Dataset excerpts:
══════════════════════════════

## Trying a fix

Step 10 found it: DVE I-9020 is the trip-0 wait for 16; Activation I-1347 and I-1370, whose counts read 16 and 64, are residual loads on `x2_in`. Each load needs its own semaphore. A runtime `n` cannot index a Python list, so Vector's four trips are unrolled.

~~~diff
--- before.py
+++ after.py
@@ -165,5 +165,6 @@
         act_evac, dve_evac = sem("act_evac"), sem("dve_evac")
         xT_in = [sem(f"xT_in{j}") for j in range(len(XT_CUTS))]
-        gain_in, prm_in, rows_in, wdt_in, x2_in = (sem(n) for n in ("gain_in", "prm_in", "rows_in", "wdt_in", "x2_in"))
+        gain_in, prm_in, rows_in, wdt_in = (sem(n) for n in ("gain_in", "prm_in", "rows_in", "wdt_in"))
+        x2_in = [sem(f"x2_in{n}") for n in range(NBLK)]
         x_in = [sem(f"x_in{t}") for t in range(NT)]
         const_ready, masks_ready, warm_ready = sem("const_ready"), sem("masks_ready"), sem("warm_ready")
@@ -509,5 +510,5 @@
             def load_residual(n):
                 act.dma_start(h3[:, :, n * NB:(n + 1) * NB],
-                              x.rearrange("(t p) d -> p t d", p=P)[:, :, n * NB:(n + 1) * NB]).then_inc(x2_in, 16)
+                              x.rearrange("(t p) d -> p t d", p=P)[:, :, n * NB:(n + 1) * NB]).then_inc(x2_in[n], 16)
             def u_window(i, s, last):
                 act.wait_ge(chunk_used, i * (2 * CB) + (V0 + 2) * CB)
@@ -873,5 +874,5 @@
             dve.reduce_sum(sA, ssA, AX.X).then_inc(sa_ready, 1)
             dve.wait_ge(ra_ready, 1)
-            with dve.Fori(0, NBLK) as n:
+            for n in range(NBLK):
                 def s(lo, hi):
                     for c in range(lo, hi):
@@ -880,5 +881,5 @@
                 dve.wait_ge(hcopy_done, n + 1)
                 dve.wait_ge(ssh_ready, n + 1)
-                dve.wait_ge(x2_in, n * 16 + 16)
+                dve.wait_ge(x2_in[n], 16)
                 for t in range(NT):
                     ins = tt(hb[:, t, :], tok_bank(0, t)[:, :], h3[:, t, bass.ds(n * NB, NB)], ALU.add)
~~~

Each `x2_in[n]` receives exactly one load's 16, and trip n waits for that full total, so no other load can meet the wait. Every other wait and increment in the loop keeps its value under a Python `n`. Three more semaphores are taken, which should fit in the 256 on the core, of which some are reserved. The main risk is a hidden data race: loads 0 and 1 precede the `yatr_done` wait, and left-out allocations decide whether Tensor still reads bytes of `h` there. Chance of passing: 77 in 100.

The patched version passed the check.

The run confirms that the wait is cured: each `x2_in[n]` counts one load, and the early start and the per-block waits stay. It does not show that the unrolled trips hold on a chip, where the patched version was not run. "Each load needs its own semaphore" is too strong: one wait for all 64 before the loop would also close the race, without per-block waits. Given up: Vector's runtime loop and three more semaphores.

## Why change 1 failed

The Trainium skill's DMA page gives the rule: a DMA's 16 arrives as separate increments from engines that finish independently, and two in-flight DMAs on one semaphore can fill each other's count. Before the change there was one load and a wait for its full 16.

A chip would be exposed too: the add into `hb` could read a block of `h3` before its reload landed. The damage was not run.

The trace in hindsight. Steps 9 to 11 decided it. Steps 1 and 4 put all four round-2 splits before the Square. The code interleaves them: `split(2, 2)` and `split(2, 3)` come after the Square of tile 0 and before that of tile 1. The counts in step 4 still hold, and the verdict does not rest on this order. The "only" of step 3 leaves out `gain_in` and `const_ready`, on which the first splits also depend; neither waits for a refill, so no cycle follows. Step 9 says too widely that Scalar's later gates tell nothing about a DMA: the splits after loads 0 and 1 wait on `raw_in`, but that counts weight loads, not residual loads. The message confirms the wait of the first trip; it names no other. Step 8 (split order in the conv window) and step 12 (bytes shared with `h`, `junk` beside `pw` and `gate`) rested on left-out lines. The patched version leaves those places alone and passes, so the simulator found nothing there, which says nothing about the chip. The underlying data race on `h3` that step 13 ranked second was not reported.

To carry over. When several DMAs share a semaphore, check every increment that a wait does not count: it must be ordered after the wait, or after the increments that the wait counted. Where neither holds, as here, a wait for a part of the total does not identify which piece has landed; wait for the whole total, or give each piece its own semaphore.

══════════════════════════════

§ YOUR ASSIGNMENT
Every entry, from the first line to the last, should be retyped exactly.

§ SOLUTION BELOW
## Trying a fix

Step 10 found it: DVE I-9020 is the trip-0 wait for 16; Activation I-1347 and I-1370, whose counts read 16 and 64, are residual loads on `x2_in`. Each load needs its own semaphore. A runtime `n` cannot index a Python list, so Vector's four trips are unrolled.

~~~diff
--- before.py
+++ after.py
@@ -165,5 +165,6 @@
         act_evac, dve_evac = sem("act_evac"), sem("dve_evac")
         xT_in = [sem(f"xT_in{j}") for j in range(len(XT_CUTS))]
-        gain_in, prm_in, rows_in, wdt_in, x2_in = (sem(n) for n in ("gain_in", "prm_in", "rows_in", "wdt_in", "x2_in"))
+        gain_in, prm_in, rows_in, wdt_in = (sem(n) for n in ("gain_in", "prm_in", "rows_in", "wdt_in"))
+        x2_in = [sem(f"x2_in{n}") for n in range(NBLK)]
         x_in = [sem(f"x_in{t}") for t in range(NT)]
         const_ready, masks_ready, warm_ready = sem("const_ready"), sem("masks_ready"), sem("warm_ready")
@@ -509,5 +510,5 @@
             def load_residual(n):
                 act.dma_start(h3[:, :, n * NB:(n + 1) * NB],
-                              x.rearrange("(t p) d -> p t d", p=P)[:, :, n * NB:(n + 1) * NB]).then_inc(x2_in, 16)
+                              x.rearrange("(t p) d -> p t d", p=P)[:, :, n * NB:(n + 1) * NB]).then_inc(x2_in[n], 16)
             def u_window(i, s, last):
                 act.wait_ge(chunk_used, i * (2 * CB) + (V0 + 2) * CB)
@@ -873,5 +874,5 @@
             dve.reduce_sum(sA, ssA, AX.X).then_inc(sa_ready, 1)
             dve.wait_ge(ra_ready, 1)
-            with dve.Fori(0, NBLK) as n:
+            for n in range(NBLK):
                 def s(lo, hi):
                     for c in range(lo, hi):
@@ -880,5 +881,5 @@
                 dve.wait_ge(hcopy_done, n + 1)
                 dve.wait_ge(ssh_ready, n + 1)
-                dve.wait_ge(x2_in, n * 16 + 16)
+                dve.wait_ge(x2_in[n], 16)
                 for t in range(NT):
                     ins = tt(hb[:, t, :], tok_bank(0, t)[:, :], h3[:, t, bass.ds(n * NB, NB)], ALU.add)
~~~

Each `x2_in[n]` receives exactly one load's 16, and trip n waits for that full total, so no other load can meet the wait. Every other wait and increment in the loop keeps its value under a Python `n`. Three more semaphores are taken, which should fit in the 256 on the core, of which some are reserved. The main risk is a hidden data race: loads 0 and 1 precede the `yatr_done` wait, and left-out allocations decide whether Tensor still reads bytes of `h` there. Chance of passing: 77 in 100.

The patched version passed the check.

The run confirms that the wait is cured: each `x2_in[n]` counts one load, and the early start and the per-block waits stay. It does not show that the unrolled trips hold on a chip, where the patched version was not run. "Each load needs its own semaphore" is too strong: one wait for all 64 before the loop would also close the race, without per-block waits. Given up: Vector's runtime loop and three more semaphores.

## Why change 1 failed

The Trainium skill's DMA page gives the rule: a DMA's 16 arrives as separate increments from engines that finish independently, and two in-flight DMAs on one semaphore can fill each other's count. Before the change there was one load and a wait for its full 16.

A chip would be exposed too: the add into `hb` could read a block of `h3` before its reload landed. The damage was not run.

The trace in hindsight. Steps 9 to 11 decided it. Steps 1 and 4 put all four round-2 splits before the Square. The code interleaves them: `split(2, 2)` and `split(2, 3)` come after the Square of tile 0 and before that of tile 1. The counts in step 4 still hold, and the verdict does not rest on this order. The "only" of step 3 leaves out `gain_in` and `const_ready`, on which the first splits also depend; neither waits for a refill, so no cycle follows. Step 9 says too widely that Scalar's later gates tell nothing about a DMA: the splits after loads 0 and 1 wait on `raw_in`, but that counts weight loads, not residual loads. The message confirms the wait of the first trip; it names no other. Step 8 (split order in the conv window) and step 12 (bytes shared with `h`, `junk` beside `pw` and `gate`) rested on left-out lines. The patched version leaves those places alone and passes, so the simulator found nothing there, which says nothing about the chip. The underlying data race on `h3` that step 13 ranked second was not reported.

To carry over. When several DMAs share a semaphore, check every increment that a wait does not count: it must be ordered after the wait, or after the increments that the wait counted. Where neither holds, as here, a wait for a part of the total does not identify which piece has landed; wait for the whole total, or give each piece its own semaphore.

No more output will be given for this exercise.